[Records shown — start]

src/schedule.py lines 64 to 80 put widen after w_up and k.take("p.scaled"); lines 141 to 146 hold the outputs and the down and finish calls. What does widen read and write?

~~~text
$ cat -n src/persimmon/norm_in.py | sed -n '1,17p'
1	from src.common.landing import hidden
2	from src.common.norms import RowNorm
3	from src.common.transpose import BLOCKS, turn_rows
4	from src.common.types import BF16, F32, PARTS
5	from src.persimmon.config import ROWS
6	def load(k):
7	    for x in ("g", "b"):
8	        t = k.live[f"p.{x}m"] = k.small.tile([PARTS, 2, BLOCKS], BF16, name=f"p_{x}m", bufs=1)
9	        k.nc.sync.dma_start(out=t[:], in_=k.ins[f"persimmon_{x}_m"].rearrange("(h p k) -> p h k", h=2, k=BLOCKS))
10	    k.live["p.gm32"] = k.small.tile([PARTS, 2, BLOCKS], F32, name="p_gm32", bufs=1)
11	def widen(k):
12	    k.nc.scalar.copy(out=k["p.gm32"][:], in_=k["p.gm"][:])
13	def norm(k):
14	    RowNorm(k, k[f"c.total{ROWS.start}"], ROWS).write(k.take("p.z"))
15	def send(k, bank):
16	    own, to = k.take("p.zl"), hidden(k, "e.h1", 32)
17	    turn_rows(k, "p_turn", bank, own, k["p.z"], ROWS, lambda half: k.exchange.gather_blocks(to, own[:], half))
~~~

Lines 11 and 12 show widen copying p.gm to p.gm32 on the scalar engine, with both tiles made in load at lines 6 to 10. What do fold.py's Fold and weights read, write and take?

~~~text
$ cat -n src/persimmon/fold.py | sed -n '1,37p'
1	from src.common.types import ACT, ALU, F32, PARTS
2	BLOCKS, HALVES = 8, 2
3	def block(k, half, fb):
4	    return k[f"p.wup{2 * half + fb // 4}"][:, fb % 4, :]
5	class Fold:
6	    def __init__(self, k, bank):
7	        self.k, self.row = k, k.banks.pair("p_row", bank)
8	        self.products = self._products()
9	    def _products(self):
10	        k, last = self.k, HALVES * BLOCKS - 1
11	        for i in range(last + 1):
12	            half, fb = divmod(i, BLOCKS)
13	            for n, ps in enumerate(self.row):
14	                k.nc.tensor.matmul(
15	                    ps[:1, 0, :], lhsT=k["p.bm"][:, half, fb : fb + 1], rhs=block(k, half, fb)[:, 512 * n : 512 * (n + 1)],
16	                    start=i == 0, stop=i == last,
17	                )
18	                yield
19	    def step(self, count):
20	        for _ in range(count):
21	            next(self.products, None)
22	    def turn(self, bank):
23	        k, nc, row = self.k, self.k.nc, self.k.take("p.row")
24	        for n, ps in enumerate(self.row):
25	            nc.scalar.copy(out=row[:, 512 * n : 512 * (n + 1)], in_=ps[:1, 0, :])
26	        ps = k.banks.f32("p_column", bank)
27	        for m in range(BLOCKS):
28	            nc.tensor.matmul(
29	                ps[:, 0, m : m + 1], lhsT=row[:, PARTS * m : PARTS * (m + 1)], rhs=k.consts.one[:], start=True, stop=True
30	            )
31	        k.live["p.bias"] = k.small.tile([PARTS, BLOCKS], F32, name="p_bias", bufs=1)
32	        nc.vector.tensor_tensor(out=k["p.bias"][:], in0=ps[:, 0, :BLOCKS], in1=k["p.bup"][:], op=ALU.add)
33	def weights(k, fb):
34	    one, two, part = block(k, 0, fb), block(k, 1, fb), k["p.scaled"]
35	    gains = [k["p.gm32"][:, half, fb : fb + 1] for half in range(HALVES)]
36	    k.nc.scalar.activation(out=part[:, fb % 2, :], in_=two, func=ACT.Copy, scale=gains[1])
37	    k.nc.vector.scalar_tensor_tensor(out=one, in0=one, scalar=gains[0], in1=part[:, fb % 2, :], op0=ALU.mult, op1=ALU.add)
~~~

[Records shown — finish]

» Work task: Lines with the word "bank" in them should be copied from the preceding records.

» Written answer:
15	def send(k, bank):
17	    turn_rows(k, "p_turn", bank, own, k["p.z"], ROWS, lambda half: k.exchange.gather_blocks(to, own[:], half))
6	    def __init__(self, k, bank):
7	        self.k, self.row = k, k.banks.pair("p_row", bank)
22	    def turn(self, bank):
26	        ps = k.banks.f32("p_column", bank)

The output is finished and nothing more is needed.